Saved entries
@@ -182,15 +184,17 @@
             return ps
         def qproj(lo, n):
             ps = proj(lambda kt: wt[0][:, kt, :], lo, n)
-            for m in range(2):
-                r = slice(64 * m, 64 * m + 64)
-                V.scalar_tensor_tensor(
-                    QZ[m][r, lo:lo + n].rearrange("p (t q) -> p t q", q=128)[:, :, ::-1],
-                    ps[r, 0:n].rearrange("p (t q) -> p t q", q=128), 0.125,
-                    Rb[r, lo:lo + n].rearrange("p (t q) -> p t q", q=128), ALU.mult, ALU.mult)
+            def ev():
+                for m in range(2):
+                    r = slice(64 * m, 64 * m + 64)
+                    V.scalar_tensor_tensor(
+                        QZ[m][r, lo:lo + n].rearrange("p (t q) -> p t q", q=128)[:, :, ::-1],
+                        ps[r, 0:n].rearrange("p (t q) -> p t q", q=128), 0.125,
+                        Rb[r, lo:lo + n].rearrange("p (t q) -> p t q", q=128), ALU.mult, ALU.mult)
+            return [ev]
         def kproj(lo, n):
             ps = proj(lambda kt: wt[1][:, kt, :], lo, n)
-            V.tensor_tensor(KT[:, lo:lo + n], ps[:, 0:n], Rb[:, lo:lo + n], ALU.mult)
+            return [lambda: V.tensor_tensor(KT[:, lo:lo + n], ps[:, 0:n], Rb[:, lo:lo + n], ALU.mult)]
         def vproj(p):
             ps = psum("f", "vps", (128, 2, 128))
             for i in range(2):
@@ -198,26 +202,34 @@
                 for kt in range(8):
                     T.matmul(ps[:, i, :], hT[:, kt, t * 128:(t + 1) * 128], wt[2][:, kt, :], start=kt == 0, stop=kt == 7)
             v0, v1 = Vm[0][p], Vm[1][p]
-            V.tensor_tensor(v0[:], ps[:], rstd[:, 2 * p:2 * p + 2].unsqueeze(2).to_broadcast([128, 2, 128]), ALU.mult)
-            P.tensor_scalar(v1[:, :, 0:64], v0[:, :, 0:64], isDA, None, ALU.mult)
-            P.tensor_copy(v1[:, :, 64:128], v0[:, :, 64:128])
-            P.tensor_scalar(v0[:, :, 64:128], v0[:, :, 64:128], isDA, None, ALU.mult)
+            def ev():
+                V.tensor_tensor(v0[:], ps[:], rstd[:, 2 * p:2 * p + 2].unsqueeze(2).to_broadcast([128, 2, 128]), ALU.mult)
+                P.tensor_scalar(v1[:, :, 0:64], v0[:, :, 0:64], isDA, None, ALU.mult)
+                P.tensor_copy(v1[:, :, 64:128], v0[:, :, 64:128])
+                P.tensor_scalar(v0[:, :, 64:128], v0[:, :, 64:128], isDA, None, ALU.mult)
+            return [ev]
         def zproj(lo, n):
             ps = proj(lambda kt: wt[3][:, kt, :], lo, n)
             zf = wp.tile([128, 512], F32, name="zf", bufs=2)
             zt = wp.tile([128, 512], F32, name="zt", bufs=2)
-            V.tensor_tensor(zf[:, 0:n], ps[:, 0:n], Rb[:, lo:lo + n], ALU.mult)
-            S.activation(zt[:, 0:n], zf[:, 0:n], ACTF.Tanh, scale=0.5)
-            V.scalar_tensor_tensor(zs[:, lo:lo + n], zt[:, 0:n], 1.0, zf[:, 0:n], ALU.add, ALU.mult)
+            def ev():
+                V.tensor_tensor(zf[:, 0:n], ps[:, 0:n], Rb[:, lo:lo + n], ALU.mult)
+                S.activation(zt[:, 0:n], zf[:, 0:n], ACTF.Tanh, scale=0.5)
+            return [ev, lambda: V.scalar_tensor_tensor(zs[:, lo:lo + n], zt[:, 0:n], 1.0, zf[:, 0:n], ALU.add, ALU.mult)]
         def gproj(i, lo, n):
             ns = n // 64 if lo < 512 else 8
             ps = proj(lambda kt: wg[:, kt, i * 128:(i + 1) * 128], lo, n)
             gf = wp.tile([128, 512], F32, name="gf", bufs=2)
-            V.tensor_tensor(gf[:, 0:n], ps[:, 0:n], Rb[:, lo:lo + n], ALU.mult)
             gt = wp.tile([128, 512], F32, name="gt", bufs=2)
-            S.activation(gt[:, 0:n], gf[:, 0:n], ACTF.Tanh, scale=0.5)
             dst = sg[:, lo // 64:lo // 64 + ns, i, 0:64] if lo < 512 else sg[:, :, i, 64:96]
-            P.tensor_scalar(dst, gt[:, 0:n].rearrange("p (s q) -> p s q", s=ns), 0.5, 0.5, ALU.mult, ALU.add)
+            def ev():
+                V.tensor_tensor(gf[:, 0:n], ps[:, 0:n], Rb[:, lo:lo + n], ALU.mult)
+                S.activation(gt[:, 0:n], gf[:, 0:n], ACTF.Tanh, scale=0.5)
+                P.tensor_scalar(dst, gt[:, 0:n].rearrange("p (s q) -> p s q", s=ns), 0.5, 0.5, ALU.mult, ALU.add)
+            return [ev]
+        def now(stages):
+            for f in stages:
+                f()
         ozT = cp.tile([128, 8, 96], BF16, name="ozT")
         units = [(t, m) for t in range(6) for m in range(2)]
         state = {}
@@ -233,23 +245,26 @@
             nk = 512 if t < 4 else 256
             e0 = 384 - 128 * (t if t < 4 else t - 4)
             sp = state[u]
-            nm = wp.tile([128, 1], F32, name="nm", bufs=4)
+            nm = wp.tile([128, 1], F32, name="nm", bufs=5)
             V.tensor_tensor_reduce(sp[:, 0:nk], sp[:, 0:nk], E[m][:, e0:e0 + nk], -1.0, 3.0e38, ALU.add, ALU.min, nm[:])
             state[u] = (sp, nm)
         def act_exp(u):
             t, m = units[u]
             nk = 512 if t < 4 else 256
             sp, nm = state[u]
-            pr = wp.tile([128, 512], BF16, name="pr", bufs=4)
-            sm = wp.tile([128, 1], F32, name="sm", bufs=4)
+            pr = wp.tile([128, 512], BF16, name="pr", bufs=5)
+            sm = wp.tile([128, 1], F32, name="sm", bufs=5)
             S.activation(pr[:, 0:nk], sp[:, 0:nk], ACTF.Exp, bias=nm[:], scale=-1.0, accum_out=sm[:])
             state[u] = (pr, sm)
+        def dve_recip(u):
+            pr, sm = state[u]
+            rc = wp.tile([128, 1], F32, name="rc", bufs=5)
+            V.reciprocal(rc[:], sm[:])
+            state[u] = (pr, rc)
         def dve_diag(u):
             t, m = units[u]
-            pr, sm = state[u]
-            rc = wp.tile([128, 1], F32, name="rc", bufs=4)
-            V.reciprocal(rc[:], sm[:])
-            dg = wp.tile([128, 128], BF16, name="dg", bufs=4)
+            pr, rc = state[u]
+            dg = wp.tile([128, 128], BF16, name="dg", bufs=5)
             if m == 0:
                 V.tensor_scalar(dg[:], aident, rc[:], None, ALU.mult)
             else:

---

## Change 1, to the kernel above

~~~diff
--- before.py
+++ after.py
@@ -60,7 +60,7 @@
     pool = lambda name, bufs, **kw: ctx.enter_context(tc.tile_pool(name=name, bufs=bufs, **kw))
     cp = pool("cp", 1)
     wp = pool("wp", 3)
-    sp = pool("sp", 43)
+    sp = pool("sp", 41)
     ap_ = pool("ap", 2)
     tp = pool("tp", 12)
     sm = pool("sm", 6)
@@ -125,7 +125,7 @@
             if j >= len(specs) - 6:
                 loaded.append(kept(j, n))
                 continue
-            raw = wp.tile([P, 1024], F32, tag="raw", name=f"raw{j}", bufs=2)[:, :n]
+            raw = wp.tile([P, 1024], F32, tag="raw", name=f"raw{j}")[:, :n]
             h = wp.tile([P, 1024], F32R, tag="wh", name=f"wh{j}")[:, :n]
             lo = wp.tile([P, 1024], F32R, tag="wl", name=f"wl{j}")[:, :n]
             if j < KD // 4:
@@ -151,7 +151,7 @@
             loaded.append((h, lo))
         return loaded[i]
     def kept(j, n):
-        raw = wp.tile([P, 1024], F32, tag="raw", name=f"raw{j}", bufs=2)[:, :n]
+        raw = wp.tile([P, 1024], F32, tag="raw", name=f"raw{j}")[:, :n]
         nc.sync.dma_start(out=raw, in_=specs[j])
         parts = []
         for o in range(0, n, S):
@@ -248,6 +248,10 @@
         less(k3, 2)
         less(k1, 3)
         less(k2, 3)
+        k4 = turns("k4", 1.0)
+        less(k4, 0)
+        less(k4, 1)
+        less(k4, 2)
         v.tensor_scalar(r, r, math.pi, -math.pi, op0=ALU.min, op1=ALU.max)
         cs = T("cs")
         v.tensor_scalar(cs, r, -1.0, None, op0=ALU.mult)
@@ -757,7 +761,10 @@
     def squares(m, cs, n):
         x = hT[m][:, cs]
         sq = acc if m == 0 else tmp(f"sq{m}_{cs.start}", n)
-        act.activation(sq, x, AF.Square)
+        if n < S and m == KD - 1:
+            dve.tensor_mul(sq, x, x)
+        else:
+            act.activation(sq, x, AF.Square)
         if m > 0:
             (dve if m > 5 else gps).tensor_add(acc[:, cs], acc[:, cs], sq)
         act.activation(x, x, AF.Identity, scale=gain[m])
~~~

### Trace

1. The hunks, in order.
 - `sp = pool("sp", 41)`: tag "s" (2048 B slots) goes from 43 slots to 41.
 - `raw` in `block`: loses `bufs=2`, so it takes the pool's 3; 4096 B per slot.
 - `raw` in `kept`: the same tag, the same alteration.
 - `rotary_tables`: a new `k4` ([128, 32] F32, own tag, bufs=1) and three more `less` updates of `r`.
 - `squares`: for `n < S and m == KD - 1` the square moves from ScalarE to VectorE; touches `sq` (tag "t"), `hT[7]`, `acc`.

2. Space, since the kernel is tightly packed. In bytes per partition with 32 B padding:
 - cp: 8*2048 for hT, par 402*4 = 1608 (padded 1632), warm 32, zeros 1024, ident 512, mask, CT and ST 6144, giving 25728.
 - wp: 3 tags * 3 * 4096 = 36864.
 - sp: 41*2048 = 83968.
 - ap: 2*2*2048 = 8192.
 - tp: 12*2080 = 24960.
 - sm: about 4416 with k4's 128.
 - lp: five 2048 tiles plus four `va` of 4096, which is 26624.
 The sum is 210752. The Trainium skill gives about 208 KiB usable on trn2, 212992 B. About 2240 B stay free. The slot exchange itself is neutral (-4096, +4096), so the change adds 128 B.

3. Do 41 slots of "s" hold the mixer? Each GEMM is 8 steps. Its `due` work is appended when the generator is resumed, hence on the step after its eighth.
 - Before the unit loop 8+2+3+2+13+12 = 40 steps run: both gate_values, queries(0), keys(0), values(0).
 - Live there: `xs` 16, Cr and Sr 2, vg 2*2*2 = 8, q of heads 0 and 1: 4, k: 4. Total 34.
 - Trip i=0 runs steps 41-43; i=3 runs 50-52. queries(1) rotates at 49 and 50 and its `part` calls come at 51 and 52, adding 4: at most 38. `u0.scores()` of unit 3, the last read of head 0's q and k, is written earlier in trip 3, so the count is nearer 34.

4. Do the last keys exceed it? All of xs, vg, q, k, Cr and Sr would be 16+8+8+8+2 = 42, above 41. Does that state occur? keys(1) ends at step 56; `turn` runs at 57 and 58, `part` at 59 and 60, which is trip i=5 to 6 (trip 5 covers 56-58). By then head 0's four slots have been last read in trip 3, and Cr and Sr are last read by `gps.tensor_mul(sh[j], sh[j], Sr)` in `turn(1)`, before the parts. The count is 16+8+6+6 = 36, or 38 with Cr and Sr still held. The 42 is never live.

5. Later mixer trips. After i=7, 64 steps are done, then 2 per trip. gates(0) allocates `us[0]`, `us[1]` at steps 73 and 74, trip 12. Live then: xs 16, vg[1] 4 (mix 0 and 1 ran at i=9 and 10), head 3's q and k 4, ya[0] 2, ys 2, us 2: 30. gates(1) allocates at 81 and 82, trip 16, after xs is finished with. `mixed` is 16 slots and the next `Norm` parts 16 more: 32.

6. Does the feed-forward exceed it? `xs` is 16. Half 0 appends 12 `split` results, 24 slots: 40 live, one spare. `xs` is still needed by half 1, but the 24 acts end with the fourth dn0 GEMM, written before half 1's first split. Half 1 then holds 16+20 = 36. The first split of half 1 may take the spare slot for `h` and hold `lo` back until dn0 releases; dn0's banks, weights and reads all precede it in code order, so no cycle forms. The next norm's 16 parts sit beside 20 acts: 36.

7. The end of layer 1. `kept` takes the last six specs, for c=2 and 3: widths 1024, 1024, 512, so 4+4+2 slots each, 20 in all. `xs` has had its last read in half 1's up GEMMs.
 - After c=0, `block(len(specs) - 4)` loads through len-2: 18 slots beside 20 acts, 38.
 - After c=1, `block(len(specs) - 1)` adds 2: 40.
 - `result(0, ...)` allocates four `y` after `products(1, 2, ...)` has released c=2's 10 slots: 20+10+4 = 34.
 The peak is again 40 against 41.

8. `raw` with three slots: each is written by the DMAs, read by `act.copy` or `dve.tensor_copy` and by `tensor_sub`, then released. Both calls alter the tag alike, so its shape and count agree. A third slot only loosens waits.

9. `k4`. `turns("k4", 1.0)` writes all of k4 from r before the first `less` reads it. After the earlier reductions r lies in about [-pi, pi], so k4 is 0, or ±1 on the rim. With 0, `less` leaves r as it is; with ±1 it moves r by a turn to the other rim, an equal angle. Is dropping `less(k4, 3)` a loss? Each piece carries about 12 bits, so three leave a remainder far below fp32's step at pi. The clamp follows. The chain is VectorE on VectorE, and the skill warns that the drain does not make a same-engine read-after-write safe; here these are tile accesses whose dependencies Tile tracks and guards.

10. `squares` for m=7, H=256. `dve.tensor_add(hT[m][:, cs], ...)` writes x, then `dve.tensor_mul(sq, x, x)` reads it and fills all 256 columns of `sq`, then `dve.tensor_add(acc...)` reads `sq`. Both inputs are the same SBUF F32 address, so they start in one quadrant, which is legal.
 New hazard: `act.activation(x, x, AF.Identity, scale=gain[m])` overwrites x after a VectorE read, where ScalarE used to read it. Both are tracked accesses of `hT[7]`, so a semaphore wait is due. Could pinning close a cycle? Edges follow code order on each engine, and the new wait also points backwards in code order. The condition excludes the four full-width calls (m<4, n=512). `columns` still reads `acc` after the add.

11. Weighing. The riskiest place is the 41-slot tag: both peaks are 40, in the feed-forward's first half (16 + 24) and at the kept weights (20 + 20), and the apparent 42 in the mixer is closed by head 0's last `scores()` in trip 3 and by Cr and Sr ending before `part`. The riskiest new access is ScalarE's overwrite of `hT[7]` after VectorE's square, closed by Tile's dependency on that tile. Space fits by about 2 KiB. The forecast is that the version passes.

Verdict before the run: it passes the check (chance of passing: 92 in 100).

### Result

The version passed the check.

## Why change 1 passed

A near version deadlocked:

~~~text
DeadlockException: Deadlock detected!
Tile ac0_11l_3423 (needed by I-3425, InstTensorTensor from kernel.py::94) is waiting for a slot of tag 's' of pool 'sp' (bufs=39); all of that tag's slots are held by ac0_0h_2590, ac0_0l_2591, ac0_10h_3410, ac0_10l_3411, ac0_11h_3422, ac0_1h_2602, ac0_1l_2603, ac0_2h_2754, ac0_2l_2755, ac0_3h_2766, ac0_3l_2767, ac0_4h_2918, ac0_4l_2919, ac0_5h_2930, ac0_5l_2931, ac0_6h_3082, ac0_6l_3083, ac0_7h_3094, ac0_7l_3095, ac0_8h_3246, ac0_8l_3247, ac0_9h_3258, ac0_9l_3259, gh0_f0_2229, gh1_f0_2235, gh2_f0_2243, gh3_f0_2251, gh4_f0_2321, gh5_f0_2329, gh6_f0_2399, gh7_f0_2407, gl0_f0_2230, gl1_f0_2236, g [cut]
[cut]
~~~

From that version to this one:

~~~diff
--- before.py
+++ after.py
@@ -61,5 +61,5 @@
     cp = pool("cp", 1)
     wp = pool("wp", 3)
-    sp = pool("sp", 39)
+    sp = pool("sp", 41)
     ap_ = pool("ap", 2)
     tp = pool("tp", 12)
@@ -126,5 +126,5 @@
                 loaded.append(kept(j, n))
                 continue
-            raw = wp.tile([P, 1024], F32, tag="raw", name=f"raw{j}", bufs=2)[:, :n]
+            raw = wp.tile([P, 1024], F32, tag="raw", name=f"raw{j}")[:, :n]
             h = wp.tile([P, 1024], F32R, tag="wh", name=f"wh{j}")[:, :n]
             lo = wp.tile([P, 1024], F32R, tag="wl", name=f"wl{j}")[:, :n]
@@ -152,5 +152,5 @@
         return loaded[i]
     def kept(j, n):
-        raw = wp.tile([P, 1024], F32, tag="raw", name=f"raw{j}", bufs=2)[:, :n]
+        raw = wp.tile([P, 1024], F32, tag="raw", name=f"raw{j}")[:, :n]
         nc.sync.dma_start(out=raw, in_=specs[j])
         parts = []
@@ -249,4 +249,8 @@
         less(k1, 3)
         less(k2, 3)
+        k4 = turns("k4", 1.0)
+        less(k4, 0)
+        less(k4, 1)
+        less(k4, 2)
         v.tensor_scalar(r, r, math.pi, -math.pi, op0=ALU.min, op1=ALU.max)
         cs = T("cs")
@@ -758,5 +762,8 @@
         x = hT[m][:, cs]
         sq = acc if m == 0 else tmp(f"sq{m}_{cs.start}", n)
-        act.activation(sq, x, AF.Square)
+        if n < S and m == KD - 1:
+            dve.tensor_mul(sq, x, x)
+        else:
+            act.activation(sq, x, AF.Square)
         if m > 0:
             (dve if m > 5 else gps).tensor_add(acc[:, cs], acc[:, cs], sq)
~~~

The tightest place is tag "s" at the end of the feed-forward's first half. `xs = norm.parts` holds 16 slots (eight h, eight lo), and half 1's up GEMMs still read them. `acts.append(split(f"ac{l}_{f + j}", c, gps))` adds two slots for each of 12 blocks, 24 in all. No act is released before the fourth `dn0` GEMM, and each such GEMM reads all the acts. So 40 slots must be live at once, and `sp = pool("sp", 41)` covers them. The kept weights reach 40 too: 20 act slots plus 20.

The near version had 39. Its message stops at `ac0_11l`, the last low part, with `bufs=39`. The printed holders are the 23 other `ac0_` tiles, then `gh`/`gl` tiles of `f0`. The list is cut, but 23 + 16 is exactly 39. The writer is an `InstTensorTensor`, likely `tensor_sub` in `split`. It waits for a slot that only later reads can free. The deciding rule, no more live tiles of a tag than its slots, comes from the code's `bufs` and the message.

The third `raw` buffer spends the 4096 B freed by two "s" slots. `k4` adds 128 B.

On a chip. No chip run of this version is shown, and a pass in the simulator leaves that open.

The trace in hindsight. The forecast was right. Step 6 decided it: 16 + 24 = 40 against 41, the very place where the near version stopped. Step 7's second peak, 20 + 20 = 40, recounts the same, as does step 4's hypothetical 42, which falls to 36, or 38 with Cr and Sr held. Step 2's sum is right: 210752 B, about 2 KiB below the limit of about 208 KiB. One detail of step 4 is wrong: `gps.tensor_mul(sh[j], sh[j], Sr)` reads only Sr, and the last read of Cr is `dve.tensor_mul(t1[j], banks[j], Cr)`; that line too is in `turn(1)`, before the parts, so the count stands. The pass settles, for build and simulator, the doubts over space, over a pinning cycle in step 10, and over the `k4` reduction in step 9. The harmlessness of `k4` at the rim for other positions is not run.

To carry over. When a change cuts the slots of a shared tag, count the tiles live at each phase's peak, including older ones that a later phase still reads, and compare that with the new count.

◆ **TASK ITEM**
What do the lines above say from the one containing "2. Space, since" down to the one containing "- Trip i=0 runs"? Return them exactly, both end lines included, and only them.

◆ **ANSWER SECTION**
2. Space, since the kernel is tightly packed. In bytes per partition with 32 B padding:
 - cp: 8*2048 for hT, par 402*4 = 1608 (padded 1632), warm 32, zeros 1024, ident 512, mask, CT and ST 6144, giving 25728.
 - wp: 3 tags * 3 * 4096 = 36864.
 - sp: 41*2048 = 83968.
 - ap: 2*2*2048 = 8192.
 - tp: 12*2080 = 24960.
 - sm: about 4416 with k4's 128.
 - lp: five 2048 tiles plus four `va` of 4096, which is 26624.
 The sum is 210752. The Trainium skill gives about 208 KiB usable on trn2, 212992 B. About 2240 B stay free. The slot exchange itself is neutral (-4096, +4096), so the change adds 128 B.

3. Do 41 slots of "s" hold the mixer? Each GEMM is 8 steps. Its `due` work is appended when the generator is resumed, hence on the step after its eighth.
 - Before the unit loop 8+2+3+2+13+12 = 40 steps run: both gate_values, queries(0), keys(0), values(0).
 - Live there: `xs` 16, Cr and Sr 2, vg 2*2*2 = 8, q of heads 0 and 1: 4, k: 4. Total 34.
 - Trip i=0 runs steps 41-43; i=3 runs 50-52. queries(1) rotates at 49 and 50 and its `part` calls come at 51 and 52, adding 4: at most 38. `u0.scores()` of unit 3, the last read of head 0's q and k, is written earlier in trip 3, so the count is nearer 34.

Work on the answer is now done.